(Stored items from a collection)
________________________________________

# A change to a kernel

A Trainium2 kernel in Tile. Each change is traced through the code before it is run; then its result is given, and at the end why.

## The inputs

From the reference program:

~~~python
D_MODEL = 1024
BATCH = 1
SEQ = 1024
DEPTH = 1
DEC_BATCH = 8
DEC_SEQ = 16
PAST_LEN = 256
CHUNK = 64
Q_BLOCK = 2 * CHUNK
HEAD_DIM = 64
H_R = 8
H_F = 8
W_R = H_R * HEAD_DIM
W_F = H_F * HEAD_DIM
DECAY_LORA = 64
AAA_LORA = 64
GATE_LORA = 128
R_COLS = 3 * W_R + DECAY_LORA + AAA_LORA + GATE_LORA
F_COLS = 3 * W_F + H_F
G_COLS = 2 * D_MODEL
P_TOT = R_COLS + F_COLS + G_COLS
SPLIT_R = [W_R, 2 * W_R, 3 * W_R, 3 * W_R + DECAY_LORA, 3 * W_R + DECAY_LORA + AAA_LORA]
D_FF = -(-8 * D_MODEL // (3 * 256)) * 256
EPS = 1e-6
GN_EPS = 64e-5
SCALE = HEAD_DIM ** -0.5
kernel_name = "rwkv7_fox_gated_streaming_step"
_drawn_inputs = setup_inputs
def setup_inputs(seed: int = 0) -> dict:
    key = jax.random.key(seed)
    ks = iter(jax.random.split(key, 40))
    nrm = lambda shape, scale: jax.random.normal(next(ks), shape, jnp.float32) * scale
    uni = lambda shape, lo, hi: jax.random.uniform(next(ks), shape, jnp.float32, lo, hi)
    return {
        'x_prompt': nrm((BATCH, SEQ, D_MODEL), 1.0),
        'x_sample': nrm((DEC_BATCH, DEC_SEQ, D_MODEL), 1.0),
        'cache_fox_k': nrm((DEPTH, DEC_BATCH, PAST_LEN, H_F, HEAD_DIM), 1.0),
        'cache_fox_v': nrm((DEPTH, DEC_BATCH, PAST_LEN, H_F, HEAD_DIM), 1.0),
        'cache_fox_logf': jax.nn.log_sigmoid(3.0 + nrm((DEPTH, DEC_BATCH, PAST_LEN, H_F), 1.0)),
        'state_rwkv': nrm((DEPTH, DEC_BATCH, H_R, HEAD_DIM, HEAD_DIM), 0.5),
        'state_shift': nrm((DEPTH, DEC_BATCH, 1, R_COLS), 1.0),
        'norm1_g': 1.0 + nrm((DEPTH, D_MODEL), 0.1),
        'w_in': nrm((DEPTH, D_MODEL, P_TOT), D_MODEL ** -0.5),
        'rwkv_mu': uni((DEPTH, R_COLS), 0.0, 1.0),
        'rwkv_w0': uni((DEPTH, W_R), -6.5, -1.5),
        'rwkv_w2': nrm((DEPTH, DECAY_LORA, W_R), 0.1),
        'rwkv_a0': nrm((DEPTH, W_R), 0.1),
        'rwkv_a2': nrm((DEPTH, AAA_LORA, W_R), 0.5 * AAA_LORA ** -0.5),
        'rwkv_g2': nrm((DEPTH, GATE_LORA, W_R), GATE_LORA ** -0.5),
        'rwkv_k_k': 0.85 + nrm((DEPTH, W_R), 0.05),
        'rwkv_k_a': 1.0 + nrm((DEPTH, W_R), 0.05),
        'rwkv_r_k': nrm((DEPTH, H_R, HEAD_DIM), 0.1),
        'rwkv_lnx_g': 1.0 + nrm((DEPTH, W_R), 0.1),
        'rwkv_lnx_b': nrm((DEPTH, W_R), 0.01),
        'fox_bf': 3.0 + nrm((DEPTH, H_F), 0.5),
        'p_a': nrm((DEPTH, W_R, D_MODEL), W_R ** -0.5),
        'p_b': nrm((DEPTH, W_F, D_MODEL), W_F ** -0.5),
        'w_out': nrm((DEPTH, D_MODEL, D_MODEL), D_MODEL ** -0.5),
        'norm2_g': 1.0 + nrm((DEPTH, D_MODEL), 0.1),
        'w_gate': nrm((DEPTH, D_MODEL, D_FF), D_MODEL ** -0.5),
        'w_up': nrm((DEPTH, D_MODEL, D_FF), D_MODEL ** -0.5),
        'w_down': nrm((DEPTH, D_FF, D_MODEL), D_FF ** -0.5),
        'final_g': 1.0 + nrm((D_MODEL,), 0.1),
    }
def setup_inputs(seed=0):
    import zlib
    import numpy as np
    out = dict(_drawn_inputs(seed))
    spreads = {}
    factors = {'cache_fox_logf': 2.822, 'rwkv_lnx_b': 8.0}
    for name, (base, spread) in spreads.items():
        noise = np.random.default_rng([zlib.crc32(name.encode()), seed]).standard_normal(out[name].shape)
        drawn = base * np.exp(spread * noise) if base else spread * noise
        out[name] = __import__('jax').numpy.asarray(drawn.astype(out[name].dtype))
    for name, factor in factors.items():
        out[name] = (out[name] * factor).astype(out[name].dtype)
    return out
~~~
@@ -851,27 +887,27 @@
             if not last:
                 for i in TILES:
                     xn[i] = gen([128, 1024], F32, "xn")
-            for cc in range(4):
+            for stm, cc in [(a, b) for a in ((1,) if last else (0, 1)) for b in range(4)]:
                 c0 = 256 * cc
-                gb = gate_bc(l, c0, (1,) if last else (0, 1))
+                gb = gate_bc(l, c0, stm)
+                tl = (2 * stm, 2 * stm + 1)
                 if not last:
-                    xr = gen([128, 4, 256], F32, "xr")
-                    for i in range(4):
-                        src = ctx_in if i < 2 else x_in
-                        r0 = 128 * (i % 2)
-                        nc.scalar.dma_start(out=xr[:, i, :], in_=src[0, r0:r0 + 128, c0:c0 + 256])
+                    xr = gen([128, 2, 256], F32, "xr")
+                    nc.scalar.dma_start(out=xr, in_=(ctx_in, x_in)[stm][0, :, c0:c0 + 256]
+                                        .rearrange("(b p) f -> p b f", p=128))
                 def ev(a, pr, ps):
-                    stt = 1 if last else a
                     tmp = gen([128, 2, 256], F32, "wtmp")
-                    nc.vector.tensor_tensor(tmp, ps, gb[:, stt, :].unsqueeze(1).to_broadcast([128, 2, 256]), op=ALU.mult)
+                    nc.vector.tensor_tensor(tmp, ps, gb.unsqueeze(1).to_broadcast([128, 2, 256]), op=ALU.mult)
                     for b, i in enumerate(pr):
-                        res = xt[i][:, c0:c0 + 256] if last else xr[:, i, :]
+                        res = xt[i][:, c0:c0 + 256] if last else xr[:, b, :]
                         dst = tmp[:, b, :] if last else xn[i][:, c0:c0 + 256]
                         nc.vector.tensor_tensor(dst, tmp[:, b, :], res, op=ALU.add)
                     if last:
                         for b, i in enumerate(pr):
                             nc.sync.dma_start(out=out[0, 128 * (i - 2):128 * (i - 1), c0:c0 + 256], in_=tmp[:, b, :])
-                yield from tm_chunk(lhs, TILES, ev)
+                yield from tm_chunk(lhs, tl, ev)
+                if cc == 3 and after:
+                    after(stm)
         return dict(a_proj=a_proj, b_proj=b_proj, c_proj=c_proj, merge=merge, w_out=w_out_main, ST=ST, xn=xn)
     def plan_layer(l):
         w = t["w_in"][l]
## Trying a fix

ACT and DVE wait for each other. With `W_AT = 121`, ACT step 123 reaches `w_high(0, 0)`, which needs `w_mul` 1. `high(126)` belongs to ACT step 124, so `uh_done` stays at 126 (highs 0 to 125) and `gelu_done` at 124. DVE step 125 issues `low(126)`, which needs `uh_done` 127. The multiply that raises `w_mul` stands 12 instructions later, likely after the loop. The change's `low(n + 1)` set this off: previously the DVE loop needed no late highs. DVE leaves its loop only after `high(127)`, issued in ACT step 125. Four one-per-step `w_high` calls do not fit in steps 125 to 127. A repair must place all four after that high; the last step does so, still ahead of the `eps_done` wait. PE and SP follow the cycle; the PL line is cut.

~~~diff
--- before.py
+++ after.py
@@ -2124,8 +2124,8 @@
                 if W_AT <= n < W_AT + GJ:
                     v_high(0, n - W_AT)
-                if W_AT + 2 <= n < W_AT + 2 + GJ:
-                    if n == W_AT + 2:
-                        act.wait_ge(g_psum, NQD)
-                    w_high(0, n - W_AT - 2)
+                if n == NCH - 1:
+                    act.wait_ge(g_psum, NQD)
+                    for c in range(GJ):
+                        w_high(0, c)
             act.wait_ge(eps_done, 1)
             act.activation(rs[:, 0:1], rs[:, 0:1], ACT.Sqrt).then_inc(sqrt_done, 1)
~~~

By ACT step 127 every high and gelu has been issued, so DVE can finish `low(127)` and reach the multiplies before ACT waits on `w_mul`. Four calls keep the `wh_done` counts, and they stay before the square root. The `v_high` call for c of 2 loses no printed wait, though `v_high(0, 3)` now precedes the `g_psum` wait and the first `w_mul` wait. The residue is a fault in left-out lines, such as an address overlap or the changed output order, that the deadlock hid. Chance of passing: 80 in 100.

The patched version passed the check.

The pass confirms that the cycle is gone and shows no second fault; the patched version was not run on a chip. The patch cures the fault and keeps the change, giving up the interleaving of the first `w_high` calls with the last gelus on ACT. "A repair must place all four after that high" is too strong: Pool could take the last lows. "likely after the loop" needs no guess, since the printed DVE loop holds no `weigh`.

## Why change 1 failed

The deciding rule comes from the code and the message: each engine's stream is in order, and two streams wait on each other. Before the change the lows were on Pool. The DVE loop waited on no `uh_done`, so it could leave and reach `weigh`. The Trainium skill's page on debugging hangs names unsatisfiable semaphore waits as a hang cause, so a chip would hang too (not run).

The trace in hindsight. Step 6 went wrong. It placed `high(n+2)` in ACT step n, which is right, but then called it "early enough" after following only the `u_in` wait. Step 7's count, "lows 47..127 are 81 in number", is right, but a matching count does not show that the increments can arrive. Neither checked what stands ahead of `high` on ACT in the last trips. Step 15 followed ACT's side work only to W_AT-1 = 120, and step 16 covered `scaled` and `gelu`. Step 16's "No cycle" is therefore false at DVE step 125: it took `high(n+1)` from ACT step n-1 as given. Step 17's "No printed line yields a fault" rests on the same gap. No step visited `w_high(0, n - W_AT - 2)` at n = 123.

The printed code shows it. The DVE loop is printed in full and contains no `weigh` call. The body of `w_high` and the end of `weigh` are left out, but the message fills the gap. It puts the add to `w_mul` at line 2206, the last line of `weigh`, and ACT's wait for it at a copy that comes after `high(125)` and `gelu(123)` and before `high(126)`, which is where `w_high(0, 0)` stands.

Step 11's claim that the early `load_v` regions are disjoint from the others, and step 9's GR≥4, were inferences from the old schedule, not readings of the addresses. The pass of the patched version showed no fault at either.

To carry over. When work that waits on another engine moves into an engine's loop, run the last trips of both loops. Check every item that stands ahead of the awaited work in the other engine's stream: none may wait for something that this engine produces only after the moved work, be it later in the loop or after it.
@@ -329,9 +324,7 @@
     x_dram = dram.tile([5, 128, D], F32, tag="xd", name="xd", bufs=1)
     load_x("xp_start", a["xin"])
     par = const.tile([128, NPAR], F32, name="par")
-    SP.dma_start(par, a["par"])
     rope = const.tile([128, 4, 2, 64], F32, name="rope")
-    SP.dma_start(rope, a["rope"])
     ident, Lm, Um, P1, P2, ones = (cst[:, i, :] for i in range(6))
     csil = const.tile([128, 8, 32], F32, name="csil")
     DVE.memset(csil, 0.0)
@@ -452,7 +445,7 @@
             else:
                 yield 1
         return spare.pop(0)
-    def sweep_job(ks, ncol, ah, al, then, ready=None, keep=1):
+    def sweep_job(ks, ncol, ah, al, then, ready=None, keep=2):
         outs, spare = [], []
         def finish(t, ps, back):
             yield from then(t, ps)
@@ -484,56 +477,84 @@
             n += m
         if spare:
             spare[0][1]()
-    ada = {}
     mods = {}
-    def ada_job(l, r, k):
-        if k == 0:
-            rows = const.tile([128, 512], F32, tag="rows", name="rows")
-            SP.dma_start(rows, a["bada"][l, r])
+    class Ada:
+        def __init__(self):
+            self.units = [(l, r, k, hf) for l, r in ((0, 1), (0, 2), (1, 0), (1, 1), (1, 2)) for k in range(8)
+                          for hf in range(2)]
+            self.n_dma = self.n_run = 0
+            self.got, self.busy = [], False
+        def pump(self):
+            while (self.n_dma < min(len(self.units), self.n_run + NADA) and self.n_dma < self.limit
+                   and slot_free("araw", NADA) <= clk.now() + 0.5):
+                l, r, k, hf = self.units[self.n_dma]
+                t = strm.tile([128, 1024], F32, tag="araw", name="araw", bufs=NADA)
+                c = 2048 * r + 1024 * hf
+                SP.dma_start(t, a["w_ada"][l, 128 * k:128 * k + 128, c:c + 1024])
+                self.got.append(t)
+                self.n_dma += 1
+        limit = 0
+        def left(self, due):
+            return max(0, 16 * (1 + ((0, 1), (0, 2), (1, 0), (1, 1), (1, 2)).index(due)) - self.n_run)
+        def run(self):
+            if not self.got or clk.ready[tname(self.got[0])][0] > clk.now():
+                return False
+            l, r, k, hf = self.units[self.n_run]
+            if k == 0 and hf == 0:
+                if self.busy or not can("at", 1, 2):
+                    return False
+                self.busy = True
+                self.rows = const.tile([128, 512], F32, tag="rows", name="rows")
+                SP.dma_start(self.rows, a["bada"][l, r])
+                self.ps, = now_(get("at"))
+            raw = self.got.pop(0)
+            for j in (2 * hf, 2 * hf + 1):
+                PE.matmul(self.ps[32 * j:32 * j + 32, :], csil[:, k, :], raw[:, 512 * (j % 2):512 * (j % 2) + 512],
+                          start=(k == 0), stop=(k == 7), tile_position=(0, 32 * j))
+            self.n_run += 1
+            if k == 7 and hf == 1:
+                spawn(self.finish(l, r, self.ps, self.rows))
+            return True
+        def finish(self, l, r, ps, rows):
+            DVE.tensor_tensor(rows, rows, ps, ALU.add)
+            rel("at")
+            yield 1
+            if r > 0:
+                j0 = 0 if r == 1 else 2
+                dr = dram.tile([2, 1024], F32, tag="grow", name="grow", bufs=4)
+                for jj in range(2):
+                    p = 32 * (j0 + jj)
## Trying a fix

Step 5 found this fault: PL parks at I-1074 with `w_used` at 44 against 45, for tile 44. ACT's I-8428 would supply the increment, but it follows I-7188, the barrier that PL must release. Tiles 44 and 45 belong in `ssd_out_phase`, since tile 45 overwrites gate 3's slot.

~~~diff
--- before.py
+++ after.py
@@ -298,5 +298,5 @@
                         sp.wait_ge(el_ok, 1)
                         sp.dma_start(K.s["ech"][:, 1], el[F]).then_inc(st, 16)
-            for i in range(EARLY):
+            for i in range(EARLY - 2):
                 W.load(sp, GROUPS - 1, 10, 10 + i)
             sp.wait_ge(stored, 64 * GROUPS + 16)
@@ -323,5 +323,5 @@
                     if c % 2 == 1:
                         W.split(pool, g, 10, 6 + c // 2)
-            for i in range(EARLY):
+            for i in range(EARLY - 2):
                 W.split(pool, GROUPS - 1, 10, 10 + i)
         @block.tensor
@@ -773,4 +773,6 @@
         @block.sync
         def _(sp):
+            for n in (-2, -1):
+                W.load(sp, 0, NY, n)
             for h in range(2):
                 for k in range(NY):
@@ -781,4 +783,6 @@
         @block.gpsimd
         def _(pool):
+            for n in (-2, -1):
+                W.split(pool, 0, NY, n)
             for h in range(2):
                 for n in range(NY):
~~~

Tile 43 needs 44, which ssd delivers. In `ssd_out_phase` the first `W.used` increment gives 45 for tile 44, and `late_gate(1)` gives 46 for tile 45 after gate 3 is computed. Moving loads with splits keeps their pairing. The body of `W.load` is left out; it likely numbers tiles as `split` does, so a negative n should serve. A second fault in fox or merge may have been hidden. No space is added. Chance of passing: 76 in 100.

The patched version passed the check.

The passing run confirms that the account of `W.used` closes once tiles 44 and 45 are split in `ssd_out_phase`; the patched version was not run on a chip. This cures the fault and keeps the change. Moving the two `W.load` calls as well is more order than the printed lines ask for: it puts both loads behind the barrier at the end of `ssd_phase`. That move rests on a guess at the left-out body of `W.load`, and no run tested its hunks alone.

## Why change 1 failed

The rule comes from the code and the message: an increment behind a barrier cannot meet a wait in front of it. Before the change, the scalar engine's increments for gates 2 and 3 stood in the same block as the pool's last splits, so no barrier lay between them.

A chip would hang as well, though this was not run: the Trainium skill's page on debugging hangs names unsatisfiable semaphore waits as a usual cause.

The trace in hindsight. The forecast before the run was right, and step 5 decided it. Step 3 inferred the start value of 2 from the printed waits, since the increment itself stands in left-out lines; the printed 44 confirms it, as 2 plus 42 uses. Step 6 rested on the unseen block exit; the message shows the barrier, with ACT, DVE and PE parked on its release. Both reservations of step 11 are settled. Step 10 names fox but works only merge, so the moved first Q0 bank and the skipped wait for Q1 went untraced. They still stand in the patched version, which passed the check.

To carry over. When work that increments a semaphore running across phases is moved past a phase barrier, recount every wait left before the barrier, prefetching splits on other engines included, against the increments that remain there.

________________________________________

AIM OF THE TASK: Scan the data above and copy every line with "since" in it.

RESULT FOR THIS EXERCISE:
The pass confirms that the cycle is gone and shows no second fault; the patched version was not run on a chip. The patch cures the fault and keeps the change, giving up the interleaving of the first `w_high` calls with the last gelus on ACT. "A repair must place all four after that high" is too strong: Pool could take the last lows. "likely after the loop" needs no guess, since the printed DVE loop holds no `weigh`.
Step 5 found this fault: PL parks at I-1074 with `w_used` at 44 against 45, for tile 44. ACT's I-8428 would supply the increment, but it follows I-7188, the barrier that PL must release. Tiles 44 and 45 belong in `ssd_out_phase`, since tile 45 overwrites gate 3's slot.
The trace in hindsight. The forecast before the run was right, and step 5 decided it. Step 3 inferred the start value of 2 from the printed waits, since the increment itself stands in left-out lines; the printed 44 confirms it, as 2 plus 42 uses. Step 6 rested on the unseen block exit; the message shows the barrier, with ACT, DVE and PE parked on its release. Both reservations of step 11 are settled. Step 10 names fox but works only merge, so the moved first Q0 bank and the skipped wait for Q1 went untraced. They still stand in the patched version, which passed the check.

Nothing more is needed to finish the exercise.